Task:
The expected output is each line below containing "next", copied in full.

Data in this exercise:
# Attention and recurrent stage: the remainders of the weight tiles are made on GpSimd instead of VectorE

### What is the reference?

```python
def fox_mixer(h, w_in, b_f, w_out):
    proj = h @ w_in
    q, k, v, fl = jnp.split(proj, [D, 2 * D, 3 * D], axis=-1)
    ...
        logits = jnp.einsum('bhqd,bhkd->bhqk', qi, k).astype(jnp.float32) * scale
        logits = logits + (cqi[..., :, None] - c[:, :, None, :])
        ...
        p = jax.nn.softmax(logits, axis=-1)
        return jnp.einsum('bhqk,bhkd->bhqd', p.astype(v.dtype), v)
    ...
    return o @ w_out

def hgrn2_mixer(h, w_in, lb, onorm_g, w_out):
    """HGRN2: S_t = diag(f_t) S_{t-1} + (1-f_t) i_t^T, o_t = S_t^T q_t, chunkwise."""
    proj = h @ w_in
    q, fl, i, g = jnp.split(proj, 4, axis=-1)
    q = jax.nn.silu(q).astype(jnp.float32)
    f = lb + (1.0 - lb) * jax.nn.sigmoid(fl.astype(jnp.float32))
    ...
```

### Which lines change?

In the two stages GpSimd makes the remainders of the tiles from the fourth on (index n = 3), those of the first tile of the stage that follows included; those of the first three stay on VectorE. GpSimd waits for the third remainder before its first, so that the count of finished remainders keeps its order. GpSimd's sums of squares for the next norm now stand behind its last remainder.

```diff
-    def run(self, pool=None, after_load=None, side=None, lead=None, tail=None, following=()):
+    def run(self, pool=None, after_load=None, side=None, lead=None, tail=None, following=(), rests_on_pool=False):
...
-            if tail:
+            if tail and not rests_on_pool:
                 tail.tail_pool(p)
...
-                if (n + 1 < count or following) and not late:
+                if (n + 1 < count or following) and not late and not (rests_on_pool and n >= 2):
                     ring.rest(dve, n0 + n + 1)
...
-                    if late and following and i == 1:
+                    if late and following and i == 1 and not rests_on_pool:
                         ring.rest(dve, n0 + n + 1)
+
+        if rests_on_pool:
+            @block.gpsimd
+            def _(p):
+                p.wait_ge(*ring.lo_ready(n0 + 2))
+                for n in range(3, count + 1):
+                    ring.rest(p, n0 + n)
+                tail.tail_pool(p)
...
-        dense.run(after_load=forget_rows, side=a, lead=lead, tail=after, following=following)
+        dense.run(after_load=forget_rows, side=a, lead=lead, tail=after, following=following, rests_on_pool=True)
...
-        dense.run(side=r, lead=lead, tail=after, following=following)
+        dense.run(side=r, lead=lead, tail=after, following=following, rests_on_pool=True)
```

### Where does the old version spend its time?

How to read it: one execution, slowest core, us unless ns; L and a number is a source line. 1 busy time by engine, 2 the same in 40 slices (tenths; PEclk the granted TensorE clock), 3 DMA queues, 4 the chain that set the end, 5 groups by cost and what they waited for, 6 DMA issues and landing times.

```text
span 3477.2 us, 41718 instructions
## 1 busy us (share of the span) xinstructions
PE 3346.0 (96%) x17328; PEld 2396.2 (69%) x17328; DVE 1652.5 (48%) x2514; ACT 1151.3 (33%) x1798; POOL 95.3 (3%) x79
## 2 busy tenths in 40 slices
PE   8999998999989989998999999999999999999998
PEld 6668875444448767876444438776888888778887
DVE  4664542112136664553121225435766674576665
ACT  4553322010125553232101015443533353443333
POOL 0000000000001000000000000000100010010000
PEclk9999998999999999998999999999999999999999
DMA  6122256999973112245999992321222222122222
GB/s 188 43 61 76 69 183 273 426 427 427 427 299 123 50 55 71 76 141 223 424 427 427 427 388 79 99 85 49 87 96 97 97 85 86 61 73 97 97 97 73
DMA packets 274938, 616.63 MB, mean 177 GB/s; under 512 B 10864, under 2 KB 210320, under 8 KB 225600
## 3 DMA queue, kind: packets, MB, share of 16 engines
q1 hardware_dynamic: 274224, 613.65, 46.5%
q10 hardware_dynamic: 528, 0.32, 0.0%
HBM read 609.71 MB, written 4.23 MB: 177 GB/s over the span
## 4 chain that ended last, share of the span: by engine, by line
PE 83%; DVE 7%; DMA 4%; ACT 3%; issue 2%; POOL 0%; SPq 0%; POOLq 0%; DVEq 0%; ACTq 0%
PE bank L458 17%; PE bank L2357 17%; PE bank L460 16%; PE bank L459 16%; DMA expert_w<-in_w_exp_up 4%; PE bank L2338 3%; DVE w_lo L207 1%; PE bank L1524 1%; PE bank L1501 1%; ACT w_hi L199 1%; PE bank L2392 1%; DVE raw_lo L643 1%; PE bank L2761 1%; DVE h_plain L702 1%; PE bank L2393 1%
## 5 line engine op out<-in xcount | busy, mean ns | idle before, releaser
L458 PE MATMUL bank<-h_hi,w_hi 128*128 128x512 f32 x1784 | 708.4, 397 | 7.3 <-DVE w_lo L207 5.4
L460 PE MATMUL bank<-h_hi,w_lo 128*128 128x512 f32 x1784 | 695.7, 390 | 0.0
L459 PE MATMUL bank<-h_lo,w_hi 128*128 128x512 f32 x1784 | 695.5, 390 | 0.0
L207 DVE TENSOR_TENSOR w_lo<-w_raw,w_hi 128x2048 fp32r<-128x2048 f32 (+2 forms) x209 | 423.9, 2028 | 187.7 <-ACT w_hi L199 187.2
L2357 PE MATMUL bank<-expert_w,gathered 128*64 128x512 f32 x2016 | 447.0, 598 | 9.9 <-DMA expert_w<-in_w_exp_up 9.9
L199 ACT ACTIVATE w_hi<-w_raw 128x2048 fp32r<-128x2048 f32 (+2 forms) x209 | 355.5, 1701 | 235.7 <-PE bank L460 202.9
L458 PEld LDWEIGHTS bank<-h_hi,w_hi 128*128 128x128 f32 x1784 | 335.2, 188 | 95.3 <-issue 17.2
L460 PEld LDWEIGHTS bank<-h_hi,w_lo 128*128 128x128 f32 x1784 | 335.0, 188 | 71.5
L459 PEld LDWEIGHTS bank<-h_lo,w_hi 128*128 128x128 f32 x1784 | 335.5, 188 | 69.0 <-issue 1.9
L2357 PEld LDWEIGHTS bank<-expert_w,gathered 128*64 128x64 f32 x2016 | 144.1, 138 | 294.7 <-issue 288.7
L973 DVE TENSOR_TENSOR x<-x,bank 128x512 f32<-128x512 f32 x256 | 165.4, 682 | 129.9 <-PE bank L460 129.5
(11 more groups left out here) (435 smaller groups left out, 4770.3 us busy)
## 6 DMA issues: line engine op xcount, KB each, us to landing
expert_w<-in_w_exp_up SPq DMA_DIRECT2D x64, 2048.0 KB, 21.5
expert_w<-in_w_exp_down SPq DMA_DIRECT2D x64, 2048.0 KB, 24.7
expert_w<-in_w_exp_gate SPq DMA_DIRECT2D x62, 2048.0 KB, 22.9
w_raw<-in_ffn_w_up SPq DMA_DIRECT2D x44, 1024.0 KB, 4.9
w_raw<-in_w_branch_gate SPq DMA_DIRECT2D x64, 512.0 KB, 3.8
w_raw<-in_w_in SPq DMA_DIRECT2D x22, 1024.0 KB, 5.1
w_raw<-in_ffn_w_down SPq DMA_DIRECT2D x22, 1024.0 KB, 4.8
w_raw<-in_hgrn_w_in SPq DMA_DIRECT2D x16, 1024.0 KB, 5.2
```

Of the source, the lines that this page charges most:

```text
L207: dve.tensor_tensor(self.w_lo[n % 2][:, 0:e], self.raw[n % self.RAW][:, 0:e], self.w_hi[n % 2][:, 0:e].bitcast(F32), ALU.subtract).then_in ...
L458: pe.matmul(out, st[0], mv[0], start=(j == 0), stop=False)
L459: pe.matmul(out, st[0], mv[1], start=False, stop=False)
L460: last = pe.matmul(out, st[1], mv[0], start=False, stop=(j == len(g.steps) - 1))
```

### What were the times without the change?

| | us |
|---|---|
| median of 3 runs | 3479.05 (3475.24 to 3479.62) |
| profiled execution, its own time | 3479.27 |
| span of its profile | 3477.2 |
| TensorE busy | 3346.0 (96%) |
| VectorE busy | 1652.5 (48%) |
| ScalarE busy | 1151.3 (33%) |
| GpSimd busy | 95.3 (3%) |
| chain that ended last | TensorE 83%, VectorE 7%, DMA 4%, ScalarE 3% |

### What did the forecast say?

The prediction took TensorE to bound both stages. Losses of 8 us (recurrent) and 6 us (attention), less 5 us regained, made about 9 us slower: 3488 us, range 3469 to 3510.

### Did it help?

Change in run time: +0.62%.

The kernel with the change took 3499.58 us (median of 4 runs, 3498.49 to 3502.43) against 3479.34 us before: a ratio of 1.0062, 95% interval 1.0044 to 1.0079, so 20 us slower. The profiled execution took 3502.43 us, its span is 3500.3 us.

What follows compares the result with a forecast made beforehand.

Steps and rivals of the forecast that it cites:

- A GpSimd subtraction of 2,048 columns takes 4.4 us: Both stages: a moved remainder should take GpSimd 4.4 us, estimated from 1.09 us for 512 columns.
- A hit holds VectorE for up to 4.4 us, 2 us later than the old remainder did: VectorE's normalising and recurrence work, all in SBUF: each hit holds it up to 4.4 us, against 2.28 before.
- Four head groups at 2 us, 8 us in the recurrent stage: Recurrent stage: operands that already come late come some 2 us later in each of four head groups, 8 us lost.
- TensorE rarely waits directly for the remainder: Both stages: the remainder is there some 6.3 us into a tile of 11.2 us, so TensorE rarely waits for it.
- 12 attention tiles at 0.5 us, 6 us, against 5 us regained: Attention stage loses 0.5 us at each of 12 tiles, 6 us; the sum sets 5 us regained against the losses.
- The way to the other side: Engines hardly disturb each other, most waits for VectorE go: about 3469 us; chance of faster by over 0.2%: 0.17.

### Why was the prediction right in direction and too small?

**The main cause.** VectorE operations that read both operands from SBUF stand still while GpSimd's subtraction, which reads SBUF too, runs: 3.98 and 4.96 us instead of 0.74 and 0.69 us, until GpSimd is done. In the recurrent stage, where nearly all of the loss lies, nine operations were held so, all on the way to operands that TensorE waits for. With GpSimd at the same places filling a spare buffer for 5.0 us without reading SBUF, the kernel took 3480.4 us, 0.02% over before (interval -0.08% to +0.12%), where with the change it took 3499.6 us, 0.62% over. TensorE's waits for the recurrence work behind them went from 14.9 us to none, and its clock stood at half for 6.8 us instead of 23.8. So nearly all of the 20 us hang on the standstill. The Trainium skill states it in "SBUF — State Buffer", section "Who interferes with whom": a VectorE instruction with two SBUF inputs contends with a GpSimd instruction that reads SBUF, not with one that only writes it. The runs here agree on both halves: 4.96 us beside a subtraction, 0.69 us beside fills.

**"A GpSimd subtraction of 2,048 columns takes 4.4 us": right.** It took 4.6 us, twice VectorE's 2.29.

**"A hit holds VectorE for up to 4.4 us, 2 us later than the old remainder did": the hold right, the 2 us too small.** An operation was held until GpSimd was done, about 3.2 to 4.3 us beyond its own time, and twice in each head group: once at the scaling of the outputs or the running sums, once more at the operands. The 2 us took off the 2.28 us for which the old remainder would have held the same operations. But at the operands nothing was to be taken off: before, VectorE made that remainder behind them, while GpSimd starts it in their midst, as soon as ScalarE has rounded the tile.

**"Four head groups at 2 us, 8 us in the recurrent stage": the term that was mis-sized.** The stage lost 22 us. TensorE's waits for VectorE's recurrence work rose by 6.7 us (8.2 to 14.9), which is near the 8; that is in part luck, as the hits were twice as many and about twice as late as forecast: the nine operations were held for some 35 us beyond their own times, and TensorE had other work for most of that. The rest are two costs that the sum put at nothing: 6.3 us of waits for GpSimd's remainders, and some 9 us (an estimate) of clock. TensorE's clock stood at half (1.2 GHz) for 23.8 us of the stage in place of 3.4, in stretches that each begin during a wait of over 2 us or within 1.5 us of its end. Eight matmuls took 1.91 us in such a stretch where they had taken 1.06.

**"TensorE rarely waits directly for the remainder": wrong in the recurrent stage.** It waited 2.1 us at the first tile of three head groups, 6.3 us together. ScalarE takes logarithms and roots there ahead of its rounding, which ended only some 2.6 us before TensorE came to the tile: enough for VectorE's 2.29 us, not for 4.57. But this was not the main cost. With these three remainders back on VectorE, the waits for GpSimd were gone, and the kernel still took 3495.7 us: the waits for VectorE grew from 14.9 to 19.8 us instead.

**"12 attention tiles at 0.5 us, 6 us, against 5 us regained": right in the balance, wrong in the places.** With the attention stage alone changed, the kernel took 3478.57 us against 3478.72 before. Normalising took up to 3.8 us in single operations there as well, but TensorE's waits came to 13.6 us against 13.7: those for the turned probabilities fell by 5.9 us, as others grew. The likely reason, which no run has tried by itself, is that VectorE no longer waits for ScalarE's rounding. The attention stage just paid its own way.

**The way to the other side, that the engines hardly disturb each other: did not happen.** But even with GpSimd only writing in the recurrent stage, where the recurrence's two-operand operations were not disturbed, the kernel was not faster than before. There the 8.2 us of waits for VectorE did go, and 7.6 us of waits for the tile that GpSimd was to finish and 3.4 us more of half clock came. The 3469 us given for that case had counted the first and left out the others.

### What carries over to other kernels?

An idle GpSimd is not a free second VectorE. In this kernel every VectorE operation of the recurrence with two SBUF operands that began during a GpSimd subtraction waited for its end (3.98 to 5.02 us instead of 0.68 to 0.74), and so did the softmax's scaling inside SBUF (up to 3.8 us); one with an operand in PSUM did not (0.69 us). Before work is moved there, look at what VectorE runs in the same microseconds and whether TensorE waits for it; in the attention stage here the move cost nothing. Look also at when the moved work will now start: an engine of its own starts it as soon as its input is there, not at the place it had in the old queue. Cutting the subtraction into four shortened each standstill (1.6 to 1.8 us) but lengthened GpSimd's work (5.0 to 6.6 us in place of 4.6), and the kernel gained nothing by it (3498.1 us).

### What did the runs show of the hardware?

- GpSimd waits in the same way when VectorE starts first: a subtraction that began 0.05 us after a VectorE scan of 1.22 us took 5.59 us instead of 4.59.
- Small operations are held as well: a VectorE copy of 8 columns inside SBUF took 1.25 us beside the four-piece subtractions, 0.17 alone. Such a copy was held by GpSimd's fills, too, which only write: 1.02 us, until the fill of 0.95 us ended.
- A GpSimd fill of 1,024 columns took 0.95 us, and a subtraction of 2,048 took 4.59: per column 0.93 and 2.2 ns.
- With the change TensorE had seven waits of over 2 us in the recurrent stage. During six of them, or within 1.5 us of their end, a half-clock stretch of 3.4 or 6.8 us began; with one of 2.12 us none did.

...

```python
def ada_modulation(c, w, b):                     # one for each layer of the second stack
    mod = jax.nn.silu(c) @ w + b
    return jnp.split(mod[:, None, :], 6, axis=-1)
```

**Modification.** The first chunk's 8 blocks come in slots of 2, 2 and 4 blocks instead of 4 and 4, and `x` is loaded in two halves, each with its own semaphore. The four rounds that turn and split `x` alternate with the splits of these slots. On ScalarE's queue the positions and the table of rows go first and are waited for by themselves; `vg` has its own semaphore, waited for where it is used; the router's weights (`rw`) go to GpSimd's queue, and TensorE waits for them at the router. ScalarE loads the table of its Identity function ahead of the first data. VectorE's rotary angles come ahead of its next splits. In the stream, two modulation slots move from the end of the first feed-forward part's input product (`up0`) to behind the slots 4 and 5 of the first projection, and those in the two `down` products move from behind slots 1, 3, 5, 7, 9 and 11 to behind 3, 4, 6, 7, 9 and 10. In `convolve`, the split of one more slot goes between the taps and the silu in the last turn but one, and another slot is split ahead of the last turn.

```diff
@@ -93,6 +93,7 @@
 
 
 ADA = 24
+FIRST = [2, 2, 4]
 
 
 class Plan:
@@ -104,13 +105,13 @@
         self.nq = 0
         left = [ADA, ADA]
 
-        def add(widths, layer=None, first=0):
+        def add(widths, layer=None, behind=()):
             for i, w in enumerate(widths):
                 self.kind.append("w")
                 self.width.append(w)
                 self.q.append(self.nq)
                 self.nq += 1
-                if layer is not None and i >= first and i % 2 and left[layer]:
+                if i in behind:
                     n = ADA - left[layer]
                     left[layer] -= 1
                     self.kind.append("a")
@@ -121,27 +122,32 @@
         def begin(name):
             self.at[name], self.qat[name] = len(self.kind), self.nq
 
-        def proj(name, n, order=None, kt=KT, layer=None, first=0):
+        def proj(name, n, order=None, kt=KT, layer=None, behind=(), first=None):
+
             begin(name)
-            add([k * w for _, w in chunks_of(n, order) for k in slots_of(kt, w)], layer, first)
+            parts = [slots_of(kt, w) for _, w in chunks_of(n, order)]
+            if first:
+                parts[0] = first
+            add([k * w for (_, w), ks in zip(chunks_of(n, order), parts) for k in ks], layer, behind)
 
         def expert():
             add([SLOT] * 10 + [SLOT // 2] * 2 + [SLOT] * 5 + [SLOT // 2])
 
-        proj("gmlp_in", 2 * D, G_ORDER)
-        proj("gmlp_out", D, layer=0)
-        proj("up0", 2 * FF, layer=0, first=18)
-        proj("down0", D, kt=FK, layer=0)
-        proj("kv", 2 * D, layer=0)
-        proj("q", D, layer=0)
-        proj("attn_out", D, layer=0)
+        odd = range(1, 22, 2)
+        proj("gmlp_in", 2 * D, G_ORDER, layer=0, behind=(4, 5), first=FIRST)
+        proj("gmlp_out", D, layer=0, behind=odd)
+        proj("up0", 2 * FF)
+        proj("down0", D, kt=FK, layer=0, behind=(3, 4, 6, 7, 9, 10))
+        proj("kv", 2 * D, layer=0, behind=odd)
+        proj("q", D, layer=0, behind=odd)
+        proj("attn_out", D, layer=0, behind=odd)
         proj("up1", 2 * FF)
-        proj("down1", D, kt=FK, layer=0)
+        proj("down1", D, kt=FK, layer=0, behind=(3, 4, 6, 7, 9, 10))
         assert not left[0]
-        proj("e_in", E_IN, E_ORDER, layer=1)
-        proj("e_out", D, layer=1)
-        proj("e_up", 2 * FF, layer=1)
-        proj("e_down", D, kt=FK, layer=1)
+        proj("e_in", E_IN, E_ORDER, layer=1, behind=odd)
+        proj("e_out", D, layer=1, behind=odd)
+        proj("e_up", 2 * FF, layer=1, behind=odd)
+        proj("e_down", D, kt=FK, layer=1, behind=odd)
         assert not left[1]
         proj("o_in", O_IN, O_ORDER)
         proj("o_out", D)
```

Task solution:
In the two stages GpSimd makes the remainders of the tiles from the fourth on (index n = 3), those of the first tile of the stage that follows included; those of the first three stay on VectorE. GpSimd waits for the third remainder before its first, so that the count of finished remainders keeps its order. GpSimd's sums of squares for the next norm now stand behind its last remainder.
**Modification.** The first chunk's 8 blocks come in slots of 2, 2 and 4 blocks instead of 4 and 4, and `x` is loaded in two halves, each with its own semaphore. The four rounds that turn and split `x` alternate with the splits of these slots. On ScalarE's queue the positions and the table of rows go first and are waited for by themselves; `vg` has its own semaphore, waited for where it is used; the router's weights (`rw`) go to GpSimd's queue, and TensorE waits for them at the router. ScalarE loads the table of its Identity function ahead of the first data. VectorE's rotary angles come ahead of its next splits. In the stream, two modulation slots move from the end of the first feed-forward part's input product (`up0`) to behind the slots 4 and 5 of the first projection, and those in the two `down` products move from behind slots 1, 3, 5, 7, 9 and 11 to behind 3, 4, 6, 7, 9 and 10. In `convolve`, the split of one more slot goes between the taps and the silu in the last turn but one, and another slot is split ahead of the last turn.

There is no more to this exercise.